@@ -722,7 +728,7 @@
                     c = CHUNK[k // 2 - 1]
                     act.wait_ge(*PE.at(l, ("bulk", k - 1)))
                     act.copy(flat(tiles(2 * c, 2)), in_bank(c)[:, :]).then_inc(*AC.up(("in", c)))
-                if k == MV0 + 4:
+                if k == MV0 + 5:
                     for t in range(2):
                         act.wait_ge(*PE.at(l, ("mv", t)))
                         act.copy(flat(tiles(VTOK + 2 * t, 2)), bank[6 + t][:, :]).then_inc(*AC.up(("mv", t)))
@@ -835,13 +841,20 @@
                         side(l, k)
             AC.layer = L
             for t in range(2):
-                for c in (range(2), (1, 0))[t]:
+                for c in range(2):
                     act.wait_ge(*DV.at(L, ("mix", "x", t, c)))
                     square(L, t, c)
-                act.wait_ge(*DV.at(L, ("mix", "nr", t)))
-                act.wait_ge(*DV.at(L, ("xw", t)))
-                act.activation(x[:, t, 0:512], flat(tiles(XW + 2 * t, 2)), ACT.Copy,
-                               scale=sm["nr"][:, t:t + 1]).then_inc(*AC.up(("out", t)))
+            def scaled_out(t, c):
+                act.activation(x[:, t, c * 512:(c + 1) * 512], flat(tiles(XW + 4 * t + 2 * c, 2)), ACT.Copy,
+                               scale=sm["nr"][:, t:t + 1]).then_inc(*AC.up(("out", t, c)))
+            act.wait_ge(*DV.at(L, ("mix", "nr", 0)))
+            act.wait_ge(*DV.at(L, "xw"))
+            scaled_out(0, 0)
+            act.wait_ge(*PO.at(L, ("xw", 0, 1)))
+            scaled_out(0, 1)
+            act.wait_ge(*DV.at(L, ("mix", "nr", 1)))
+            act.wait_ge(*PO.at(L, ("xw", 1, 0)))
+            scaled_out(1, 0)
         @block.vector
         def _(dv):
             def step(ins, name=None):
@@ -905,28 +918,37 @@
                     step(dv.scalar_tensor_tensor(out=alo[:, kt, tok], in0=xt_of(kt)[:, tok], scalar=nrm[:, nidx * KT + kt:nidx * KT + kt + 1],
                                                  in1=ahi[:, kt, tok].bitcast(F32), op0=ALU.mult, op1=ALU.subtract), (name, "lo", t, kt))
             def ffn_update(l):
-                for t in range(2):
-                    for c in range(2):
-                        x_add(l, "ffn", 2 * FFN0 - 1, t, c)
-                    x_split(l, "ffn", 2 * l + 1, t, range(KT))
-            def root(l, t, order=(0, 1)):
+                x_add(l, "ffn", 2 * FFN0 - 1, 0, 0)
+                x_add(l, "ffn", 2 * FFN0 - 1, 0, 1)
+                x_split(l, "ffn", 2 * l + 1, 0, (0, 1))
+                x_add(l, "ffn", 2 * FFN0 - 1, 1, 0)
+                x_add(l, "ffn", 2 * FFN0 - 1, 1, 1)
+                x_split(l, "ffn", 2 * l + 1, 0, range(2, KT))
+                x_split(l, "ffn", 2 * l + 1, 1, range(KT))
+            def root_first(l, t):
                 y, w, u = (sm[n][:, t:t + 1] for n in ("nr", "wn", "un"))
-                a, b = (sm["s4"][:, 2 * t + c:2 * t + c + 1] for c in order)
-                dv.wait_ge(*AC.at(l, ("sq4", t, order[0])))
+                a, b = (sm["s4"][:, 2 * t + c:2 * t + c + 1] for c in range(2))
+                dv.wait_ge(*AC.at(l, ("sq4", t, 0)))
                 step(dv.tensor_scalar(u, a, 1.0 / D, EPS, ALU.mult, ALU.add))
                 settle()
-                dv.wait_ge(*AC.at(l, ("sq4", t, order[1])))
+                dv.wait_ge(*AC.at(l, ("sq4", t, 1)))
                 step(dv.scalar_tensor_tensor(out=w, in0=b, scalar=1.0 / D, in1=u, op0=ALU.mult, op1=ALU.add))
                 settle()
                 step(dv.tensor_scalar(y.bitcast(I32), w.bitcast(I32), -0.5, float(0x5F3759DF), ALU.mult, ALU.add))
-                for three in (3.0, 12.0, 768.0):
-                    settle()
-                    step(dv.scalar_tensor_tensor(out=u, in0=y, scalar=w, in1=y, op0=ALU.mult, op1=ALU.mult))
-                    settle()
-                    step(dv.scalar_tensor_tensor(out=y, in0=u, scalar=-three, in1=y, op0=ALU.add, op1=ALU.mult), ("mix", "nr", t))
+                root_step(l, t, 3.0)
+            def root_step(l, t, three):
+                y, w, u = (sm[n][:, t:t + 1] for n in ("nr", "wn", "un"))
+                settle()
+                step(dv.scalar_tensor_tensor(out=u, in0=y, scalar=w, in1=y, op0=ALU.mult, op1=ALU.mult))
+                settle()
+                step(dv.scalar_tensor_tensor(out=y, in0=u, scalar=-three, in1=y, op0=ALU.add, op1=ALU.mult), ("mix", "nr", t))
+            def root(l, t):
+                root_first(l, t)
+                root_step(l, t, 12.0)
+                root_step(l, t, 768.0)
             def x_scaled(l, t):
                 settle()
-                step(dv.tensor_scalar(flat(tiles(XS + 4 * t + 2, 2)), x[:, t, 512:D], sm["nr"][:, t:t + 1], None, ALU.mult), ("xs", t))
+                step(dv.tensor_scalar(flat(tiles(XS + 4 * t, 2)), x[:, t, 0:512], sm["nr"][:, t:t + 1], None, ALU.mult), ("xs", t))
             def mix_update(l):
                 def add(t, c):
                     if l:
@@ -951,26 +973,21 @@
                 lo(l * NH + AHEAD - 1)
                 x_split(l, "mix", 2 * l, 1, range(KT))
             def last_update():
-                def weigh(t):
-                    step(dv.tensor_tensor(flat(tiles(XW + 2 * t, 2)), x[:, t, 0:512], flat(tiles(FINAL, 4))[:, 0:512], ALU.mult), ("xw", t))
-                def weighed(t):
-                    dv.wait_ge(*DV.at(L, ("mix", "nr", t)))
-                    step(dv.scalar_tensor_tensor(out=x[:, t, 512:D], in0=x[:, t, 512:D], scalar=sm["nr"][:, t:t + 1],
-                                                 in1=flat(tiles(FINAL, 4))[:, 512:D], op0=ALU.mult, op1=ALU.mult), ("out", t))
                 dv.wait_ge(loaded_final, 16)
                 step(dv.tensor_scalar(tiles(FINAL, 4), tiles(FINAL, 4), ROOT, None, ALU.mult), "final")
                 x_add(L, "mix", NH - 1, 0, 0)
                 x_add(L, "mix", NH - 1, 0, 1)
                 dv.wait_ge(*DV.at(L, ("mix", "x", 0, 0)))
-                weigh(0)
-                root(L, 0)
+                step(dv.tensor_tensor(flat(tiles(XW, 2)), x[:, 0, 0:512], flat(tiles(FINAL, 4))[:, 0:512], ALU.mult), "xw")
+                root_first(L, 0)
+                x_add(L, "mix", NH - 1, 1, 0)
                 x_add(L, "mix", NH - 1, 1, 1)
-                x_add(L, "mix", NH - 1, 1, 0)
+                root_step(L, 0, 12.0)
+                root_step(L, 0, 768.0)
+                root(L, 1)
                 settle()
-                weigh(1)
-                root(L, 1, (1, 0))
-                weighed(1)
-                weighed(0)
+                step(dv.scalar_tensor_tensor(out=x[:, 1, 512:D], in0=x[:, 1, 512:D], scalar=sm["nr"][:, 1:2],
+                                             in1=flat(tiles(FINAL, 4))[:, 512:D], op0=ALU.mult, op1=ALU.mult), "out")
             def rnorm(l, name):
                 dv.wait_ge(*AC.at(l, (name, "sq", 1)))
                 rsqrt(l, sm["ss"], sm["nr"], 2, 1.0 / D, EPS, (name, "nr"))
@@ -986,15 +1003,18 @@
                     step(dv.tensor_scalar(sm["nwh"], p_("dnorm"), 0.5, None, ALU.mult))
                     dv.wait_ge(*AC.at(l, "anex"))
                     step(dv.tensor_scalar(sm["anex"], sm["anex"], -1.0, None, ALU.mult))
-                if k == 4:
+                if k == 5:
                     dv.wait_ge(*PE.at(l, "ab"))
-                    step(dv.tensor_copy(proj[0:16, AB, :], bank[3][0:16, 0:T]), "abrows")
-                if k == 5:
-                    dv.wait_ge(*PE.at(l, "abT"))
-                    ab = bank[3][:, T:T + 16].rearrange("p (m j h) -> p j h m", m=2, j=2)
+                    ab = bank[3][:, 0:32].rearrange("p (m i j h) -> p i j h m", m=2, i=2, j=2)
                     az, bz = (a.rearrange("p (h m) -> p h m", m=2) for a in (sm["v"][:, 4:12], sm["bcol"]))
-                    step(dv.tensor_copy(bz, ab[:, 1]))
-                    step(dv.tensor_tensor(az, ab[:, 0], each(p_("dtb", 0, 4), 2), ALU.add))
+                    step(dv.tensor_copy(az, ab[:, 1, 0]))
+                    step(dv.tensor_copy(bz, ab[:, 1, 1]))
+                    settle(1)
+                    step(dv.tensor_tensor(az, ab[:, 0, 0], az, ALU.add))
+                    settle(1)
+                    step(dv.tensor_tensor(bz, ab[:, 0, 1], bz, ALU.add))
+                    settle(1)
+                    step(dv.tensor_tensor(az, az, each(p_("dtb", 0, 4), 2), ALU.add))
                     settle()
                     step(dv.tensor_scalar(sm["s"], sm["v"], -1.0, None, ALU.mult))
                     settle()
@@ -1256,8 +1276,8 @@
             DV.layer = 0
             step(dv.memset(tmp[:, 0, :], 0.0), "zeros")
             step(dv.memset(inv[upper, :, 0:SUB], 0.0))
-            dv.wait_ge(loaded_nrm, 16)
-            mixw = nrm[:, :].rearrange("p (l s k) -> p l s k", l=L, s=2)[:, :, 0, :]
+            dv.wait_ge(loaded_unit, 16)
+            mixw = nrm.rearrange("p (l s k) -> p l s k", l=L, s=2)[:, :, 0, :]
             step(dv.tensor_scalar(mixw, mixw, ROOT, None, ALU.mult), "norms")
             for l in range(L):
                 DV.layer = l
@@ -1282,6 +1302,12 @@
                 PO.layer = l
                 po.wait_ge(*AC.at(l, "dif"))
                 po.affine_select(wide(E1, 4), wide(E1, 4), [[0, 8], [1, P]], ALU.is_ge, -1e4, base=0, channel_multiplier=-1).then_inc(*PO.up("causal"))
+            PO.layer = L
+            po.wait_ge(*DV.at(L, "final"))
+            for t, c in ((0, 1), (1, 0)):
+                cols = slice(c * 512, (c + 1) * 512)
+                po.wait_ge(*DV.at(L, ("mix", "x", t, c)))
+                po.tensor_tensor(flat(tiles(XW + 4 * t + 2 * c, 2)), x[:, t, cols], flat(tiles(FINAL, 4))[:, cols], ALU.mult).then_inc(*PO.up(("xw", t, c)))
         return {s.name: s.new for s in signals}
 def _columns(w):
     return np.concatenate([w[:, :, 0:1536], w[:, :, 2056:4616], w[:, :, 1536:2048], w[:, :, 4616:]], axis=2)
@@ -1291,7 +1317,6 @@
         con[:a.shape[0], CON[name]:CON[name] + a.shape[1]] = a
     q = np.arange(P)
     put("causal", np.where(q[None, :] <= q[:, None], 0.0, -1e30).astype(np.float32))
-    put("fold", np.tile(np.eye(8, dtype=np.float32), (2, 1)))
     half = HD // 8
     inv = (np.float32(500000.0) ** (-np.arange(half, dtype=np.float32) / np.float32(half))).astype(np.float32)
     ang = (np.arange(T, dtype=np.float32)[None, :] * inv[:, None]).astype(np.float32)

--*--

◆ EXERCISE GOAL: Return, with no change at all, every line in the entries above from the line containing "s.new for s" through the line containing "half = HD // 8".

◆ RESULT OF THIS TASK:
         return {s.name: s.new for s in signals}
 def _columns(w):
     return np.concatenate([w[:, :, 0:1536], w[:, :, 2056:4616], w[:, :, 1536:2048], w[:, :, 4616:]], axis=2)
@@ -1291,7 +1317,6 @@
         con[:a.shape[0], CON[name]:CON[name] + a.shape[1]] = a
     q = np.arange(P)
     put("causal", np.where(q[None, :] <= q[:, None], 0.0, -1e30).astype(np.float32))
-    put("fold", np.tile(np.eye(8, dtype=np.float32), (2, 1)))
     half = HD // 8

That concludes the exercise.